Requirement →
Return all lines below containing the word "pairs".

The records →
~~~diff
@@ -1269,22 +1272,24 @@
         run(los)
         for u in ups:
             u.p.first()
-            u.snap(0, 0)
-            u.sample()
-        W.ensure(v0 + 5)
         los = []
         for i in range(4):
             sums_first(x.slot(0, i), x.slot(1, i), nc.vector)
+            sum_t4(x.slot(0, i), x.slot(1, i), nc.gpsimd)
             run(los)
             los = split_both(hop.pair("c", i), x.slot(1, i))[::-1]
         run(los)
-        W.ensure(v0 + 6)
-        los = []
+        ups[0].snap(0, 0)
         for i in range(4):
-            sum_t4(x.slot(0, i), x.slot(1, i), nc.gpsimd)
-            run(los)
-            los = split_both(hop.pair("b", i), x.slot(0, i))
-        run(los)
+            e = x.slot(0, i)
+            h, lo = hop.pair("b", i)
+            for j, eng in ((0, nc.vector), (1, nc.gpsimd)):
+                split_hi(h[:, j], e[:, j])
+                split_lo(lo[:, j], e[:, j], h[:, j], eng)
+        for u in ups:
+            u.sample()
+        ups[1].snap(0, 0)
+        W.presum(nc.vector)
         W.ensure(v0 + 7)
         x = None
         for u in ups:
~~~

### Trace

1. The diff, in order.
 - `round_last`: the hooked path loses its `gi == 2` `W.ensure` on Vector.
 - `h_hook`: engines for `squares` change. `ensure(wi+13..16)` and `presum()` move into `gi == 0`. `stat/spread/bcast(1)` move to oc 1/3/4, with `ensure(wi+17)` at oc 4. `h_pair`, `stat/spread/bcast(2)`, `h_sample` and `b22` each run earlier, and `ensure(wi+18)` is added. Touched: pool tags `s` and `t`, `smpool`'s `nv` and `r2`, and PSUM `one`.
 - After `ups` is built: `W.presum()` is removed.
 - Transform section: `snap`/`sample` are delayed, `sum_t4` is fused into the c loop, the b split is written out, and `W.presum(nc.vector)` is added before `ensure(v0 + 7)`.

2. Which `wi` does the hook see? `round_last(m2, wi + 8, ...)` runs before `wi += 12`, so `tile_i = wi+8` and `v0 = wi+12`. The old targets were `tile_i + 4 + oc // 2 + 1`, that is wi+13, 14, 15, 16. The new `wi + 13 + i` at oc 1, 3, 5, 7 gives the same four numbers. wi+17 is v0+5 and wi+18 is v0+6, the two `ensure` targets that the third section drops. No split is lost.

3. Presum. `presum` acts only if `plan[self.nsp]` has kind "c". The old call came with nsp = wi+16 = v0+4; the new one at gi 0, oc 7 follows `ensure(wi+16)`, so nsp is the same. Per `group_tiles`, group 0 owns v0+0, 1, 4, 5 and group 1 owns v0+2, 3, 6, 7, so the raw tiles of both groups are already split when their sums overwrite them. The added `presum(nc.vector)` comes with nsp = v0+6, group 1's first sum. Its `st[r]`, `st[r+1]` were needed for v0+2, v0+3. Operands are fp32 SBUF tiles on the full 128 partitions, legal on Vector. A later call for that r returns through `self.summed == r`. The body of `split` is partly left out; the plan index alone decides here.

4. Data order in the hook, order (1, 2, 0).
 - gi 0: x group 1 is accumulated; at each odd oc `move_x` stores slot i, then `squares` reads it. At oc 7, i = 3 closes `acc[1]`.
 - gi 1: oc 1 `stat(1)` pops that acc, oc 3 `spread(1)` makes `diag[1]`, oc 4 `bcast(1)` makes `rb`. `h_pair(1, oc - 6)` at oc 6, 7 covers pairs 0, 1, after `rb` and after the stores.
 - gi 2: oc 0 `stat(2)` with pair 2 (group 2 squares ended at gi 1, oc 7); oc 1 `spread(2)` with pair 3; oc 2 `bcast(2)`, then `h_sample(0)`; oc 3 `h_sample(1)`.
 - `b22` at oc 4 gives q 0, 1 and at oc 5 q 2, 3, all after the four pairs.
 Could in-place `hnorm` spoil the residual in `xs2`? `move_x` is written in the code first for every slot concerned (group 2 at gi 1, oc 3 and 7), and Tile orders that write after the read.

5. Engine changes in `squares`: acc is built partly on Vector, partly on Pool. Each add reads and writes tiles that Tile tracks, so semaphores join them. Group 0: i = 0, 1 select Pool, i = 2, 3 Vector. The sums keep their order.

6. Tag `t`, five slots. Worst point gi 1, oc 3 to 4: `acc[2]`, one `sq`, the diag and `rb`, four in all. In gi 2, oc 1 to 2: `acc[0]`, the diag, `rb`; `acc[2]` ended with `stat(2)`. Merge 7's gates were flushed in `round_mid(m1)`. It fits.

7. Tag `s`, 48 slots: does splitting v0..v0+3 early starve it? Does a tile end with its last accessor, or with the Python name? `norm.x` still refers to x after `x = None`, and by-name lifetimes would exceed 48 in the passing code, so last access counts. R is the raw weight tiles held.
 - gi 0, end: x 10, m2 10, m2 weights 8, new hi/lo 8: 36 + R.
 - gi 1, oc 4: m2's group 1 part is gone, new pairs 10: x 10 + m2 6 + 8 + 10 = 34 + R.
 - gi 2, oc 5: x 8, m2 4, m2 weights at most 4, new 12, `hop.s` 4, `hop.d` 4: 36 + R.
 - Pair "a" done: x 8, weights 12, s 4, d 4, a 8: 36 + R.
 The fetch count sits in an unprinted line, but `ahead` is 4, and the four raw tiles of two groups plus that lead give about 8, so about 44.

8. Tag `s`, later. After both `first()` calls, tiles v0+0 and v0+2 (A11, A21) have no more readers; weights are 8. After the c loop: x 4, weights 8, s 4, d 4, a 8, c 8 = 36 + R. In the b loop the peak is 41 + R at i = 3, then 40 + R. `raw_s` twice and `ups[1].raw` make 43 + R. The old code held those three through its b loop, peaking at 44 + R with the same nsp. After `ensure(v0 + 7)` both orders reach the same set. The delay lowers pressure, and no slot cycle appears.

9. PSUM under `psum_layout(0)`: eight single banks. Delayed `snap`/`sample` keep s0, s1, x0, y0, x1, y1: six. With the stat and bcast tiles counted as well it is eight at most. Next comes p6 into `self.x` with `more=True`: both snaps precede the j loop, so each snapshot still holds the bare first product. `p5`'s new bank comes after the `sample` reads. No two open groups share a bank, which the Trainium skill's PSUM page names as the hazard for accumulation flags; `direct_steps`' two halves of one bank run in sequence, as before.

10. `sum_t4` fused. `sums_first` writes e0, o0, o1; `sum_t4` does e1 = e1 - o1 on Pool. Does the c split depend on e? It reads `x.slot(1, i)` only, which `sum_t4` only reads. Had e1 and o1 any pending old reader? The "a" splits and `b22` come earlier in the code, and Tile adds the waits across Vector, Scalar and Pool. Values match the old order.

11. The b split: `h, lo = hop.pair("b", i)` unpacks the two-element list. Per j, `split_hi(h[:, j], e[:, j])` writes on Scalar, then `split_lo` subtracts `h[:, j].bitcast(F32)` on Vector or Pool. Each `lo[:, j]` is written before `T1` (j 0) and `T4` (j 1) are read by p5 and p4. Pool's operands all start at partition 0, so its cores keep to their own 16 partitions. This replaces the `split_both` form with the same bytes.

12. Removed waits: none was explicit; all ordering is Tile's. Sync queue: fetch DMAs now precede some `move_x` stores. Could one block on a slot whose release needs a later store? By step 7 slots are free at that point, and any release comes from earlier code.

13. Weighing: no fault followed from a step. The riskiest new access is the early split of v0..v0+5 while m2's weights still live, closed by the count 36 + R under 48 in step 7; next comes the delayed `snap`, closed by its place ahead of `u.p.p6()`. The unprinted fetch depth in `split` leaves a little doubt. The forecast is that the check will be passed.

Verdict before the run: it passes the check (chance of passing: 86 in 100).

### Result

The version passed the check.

Completed task →
 - gi 1: oc 1 `stat(1)` pops that acc, oc 3 `spread(1)` makes `diag[1]`, oc 4 `bcast(1)` makes `rb`. `h_pair(1, oc - 6)` at oc 6, 7 covers pairs 0, 1, after `rb` and after the stores.
 - `b22` at oc 4 gives q 0, 1 and at oc 5 q 2, 3, all after the four pairs.
 - gi 1, oc 4: m2's group 1 part is gone, new pairs 10: x 10 + m2 6 + 8 + 10 = 34 + R.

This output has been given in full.